Exercise details: Scan the records below, and wherever a line has the word "semaphore", pull it out.

Data for processing:
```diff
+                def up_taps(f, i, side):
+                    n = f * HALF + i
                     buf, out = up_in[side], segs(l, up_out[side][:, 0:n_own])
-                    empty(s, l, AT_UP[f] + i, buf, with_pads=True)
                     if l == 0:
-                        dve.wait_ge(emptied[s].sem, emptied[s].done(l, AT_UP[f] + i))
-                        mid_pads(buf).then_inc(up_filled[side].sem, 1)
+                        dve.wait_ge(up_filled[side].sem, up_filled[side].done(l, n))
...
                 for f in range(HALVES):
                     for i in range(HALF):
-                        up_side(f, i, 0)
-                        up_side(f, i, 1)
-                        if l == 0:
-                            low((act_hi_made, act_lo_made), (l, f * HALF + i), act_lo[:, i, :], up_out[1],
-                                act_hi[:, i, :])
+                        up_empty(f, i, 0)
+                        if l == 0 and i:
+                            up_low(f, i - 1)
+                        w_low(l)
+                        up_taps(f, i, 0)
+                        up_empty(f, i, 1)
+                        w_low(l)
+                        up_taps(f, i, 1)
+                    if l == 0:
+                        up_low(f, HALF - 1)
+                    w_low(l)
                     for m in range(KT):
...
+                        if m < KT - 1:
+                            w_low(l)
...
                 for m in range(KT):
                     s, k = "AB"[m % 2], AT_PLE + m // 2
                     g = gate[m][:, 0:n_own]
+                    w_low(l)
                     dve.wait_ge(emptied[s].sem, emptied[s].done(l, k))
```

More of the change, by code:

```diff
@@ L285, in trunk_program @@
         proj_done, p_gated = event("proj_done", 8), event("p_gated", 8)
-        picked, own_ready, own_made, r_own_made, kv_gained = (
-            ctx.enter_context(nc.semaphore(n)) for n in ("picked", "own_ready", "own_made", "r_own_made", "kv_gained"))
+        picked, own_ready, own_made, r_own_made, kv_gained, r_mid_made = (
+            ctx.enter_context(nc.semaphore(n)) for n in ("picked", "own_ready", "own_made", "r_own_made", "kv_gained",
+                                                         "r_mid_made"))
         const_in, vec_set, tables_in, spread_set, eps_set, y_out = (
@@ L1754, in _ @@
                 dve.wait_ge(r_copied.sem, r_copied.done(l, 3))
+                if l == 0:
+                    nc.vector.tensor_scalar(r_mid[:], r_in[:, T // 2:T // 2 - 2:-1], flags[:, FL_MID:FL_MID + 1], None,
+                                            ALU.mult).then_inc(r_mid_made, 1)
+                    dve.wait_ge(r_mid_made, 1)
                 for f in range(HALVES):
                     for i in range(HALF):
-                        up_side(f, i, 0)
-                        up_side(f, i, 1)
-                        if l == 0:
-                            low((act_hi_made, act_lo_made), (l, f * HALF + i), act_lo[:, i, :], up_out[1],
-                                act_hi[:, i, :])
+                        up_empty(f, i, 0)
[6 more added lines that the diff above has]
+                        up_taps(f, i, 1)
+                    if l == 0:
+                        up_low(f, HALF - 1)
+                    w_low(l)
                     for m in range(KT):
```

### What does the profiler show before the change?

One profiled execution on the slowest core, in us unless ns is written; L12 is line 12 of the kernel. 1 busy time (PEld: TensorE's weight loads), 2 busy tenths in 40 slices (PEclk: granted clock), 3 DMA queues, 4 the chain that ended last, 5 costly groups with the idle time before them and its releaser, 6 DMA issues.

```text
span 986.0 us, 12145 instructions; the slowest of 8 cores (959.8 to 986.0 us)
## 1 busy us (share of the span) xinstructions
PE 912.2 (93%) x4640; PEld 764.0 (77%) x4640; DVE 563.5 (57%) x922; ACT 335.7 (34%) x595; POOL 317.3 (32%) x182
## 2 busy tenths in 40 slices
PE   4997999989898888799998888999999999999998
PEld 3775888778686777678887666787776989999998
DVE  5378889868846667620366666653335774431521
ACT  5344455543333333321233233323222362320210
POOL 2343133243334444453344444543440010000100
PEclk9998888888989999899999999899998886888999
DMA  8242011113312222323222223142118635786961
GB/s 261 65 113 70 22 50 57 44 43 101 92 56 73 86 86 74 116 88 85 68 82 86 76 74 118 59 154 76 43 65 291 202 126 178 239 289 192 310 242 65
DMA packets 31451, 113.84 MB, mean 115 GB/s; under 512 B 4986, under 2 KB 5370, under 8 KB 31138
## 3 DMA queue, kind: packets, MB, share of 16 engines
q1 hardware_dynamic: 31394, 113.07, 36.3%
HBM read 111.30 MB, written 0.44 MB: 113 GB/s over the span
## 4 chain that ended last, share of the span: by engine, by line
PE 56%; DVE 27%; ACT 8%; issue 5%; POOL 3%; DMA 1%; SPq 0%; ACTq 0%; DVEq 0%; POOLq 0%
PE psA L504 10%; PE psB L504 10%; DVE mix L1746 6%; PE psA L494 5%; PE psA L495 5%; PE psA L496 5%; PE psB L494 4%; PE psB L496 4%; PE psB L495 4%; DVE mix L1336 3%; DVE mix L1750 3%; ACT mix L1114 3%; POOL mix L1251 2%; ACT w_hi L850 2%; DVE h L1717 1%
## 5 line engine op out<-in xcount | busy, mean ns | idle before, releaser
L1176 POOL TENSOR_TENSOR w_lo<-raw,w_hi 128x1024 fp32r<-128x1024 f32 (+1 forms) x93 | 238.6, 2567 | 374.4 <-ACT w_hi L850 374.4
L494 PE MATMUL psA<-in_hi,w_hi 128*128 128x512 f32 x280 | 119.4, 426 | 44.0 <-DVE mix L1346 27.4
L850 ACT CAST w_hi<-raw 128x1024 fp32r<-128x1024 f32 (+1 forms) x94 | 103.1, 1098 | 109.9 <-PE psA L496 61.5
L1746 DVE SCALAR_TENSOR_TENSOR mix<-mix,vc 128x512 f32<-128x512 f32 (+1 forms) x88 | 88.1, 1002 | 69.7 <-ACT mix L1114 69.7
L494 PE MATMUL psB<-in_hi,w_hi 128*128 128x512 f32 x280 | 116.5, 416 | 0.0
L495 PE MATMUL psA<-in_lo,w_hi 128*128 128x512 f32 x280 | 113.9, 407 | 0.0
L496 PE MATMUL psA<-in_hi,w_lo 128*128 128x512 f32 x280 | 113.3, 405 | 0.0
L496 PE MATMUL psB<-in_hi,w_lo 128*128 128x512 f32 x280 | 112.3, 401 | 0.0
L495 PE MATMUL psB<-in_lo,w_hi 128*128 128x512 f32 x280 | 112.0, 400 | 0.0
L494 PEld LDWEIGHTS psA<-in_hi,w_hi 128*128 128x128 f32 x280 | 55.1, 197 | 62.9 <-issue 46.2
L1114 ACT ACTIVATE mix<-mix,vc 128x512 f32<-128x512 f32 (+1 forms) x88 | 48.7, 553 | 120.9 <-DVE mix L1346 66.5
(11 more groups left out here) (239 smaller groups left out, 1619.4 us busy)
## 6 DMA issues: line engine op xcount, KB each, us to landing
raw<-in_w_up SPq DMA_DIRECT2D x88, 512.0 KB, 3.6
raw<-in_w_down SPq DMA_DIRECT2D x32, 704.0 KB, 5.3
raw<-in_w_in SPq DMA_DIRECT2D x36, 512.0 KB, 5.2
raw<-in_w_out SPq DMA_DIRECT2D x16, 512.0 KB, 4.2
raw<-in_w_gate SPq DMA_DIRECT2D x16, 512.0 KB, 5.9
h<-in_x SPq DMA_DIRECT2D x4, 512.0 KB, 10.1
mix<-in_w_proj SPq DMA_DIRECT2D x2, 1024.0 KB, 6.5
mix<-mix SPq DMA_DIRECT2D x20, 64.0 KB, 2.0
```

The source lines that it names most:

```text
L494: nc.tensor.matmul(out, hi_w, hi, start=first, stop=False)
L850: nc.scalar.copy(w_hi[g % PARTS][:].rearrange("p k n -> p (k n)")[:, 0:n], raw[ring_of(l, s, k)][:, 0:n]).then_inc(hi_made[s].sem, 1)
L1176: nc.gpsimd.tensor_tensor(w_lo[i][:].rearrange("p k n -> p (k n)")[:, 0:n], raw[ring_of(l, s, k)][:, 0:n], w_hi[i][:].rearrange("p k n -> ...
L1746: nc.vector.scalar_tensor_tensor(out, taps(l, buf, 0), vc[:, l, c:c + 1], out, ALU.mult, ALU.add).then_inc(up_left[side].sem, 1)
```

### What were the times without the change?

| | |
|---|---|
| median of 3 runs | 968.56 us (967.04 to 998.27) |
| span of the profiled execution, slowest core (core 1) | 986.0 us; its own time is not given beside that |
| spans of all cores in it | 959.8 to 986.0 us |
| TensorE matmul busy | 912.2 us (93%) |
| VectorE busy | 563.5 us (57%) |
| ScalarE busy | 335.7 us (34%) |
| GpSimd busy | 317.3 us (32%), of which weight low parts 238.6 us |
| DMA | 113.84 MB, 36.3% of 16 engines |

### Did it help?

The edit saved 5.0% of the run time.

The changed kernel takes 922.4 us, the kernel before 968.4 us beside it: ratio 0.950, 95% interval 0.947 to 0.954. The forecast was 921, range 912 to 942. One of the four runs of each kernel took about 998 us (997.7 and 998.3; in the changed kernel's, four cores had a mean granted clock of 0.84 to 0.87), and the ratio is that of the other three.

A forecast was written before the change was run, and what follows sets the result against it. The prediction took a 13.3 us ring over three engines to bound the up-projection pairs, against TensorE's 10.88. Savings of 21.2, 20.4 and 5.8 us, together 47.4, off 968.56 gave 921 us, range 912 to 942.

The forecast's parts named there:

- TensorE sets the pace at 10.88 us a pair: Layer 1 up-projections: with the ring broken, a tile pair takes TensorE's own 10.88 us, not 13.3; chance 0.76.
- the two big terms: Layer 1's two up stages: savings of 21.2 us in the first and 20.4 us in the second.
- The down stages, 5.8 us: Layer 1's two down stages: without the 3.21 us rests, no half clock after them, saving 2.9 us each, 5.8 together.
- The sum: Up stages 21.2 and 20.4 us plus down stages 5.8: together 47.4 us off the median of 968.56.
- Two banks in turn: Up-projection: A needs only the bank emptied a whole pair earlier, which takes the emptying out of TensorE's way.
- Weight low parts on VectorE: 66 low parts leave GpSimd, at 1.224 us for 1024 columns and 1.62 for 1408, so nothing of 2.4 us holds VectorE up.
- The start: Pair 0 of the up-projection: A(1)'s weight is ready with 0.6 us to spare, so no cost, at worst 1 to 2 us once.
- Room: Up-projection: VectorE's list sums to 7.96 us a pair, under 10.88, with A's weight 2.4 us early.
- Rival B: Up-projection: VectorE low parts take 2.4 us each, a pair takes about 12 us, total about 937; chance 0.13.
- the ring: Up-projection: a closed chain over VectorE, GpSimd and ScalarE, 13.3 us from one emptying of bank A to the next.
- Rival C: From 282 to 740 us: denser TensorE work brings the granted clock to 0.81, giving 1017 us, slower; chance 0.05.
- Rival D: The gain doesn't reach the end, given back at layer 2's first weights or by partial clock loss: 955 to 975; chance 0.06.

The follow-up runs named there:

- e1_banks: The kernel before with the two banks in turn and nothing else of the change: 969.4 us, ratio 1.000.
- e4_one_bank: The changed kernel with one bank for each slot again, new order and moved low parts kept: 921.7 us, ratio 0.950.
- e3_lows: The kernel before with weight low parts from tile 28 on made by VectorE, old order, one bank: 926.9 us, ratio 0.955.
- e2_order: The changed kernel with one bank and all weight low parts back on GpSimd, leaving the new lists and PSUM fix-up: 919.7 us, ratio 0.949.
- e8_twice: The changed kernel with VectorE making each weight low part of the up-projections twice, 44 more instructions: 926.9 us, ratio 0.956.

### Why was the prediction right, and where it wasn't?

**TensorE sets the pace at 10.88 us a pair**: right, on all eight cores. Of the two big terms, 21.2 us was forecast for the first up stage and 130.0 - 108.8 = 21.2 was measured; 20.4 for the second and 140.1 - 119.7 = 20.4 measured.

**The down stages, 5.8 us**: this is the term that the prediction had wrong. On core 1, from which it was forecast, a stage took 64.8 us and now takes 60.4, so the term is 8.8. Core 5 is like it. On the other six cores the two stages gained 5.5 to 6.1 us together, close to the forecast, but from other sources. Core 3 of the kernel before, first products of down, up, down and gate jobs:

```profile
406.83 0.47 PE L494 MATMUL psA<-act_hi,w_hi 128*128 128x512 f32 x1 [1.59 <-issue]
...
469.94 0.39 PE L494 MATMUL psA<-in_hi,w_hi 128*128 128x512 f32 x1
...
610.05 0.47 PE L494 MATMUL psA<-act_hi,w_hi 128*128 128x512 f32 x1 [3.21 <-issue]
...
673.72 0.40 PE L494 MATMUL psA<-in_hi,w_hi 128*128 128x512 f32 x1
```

Your response:
-            ctx.enter_context(nc.semaphore(n)) for n in ("picked", "own_ready", "own_made", "r_own_made", "kv_gained"))
+            ctx.enter_context(nc.semaphore(n)) for n in ("picked", "own_ready", "own_made", "r_own_made", "kv_gained",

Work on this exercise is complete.